──────── Data for this task

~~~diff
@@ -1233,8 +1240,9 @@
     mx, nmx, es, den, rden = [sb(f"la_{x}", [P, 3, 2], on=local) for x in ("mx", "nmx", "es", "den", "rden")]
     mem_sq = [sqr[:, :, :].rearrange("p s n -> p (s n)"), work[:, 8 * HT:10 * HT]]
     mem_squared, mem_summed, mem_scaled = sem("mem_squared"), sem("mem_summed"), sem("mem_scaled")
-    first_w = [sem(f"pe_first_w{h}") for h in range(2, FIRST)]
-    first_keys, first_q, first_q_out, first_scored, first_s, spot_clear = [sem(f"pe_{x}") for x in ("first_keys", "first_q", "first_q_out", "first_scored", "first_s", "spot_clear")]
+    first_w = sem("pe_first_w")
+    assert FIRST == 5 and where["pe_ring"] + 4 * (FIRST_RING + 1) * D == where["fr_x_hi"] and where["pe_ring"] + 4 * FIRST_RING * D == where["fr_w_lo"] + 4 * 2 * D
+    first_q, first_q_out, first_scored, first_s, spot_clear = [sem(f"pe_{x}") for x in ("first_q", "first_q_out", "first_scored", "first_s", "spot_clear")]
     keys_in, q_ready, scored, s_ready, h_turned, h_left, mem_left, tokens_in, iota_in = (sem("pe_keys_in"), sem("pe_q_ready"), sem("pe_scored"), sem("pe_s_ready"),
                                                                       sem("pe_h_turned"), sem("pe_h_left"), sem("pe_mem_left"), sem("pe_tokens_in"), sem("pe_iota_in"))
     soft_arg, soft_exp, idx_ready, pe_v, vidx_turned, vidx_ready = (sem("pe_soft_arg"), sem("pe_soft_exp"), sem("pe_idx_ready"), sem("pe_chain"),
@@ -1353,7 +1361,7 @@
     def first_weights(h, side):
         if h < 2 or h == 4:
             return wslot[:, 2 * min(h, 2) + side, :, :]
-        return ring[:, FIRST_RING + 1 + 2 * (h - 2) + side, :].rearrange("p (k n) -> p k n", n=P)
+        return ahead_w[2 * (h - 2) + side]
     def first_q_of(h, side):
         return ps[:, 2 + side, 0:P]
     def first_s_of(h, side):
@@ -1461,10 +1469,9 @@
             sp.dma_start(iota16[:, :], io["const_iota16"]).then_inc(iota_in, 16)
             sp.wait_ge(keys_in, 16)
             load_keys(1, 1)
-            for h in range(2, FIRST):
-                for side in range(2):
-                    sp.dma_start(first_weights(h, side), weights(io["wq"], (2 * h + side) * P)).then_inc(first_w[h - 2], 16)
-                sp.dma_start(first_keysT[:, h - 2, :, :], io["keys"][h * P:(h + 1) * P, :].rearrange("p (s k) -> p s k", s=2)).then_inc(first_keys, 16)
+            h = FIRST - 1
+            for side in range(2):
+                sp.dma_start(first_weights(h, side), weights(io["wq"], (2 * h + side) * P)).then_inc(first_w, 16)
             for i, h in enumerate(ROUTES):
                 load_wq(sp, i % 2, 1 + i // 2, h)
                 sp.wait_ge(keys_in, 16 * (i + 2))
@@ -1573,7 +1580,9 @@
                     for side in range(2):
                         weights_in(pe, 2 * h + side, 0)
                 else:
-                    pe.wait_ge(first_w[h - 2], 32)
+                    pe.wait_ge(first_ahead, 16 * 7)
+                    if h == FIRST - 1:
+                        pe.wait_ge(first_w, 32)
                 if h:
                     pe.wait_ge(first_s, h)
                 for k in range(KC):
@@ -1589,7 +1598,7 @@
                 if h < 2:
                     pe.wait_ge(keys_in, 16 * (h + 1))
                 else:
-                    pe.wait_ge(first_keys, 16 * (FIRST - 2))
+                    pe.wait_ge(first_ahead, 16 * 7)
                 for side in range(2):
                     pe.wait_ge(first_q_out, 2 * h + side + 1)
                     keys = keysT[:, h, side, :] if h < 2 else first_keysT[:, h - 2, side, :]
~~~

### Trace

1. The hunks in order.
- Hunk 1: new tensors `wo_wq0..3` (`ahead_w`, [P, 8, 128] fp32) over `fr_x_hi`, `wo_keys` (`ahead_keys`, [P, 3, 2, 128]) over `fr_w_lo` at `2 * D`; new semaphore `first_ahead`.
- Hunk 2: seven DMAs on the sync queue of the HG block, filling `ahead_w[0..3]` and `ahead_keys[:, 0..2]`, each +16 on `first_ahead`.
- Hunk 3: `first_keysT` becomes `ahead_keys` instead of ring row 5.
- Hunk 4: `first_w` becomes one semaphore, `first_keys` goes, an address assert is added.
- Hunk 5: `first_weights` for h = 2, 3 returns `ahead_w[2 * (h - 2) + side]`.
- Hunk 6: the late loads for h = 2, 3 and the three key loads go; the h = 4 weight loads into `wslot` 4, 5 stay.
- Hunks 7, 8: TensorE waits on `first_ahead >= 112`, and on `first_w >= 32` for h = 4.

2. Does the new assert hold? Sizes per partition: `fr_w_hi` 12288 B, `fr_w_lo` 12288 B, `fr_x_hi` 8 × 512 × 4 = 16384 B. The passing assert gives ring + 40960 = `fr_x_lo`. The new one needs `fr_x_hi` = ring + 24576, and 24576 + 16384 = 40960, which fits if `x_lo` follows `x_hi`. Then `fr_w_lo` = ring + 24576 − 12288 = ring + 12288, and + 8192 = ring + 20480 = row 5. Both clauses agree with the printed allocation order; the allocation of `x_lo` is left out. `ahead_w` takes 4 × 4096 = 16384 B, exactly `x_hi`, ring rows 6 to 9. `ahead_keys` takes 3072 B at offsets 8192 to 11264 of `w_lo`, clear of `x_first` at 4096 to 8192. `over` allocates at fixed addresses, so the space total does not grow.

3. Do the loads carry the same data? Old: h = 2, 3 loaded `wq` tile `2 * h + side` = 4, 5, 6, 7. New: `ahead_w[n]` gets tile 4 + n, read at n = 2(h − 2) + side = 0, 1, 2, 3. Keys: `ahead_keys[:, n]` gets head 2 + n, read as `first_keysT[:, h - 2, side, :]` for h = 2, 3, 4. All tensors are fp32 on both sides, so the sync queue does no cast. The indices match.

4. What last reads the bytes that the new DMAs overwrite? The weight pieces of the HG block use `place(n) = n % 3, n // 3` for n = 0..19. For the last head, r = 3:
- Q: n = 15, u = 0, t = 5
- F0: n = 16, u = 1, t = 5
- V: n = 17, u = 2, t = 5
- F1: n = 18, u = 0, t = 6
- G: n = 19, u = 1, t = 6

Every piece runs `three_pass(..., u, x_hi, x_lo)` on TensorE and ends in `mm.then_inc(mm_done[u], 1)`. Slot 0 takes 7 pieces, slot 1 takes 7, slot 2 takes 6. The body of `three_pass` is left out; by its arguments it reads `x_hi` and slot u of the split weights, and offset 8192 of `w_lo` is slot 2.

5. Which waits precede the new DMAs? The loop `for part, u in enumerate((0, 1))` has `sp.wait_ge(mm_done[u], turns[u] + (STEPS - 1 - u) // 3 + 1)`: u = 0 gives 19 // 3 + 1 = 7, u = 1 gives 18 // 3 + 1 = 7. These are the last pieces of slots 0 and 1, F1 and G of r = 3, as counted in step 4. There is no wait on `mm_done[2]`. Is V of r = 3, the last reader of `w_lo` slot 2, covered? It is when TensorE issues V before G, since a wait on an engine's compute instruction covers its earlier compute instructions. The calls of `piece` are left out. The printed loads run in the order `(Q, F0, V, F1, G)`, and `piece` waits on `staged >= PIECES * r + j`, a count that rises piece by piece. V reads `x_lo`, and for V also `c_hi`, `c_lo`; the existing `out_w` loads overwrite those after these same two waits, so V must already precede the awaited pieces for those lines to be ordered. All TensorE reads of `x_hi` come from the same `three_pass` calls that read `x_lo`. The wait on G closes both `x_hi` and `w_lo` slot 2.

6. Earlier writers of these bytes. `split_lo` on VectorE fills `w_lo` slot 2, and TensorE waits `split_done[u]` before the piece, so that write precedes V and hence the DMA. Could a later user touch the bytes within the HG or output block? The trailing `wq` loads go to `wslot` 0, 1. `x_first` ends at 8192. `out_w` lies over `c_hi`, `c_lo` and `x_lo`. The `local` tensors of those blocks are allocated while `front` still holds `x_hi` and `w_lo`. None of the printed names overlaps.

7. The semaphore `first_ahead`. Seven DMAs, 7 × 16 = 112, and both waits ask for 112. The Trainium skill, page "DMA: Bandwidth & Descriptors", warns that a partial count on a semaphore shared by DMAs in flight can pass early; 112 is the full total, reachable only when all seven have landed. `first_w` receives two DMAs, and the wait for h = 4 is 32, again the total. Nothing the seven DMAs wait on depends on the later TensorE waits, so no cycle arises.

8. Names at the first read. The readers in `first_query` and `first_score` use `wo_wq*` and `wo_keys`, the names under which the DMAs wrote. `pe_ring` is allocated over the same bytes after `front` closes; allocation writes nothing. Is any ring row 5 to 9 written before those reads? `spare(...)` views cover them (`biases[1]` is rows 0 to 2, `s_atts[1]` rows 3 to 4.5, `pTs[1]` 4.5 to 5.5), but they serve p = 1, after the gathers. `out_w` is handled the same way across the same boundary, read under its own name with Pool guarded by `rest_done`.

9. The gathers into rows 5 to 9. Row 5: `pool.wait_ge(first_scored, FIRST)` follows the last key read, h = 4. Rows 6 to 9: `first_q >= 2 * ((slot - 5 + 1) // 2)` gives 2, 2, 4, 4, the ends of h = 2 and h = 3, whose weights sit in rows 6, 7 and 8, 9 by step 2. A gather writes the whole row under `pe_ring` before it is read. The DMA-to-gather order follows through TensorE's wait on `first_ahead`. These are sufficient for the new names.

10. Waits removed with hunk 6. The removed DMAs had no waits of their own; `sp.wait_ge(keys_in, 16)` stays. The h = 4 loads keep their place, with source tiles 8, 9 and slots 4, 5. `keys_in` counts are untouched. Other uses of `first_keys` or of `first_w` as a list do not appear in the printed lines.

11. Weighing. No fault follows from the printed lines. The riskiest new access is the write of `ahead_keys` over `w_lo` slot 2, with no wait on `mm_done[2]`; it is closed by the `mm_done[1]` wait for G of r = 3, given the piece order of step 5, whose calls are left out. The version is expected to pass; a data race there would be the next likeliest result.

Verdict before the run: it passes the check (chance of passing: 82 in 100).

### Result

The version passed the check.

────────────────

§ Instructions to follow: The expected answer is a copy of each line in the listing above that contains "sync".

§ Your solution:
- Hunk 2: seven DMAs on the sync queue of the HG block, filling `ahead_w[0..3]` and `ahead_keys[:, 0..2]`, each +16 on `first_ahead`.
3. Do the loads carry the same data? Old: h = 2, 3 loaded `wq` tile `2 * h + side` = 4, 5, 6, 7. New: `ahead_w[n]` gets tile 4 + n, read at n = 2(h − 2) + side = 0, 1, 2, 3. Keys: `ahead_keys[:, n]` gets head 2 + n, read as `first_keysT[:, h - 2, side, :]` for h = 2, 3, 4. All tensors are fp32 on both sides, so the sync queue does no cast. The indices match.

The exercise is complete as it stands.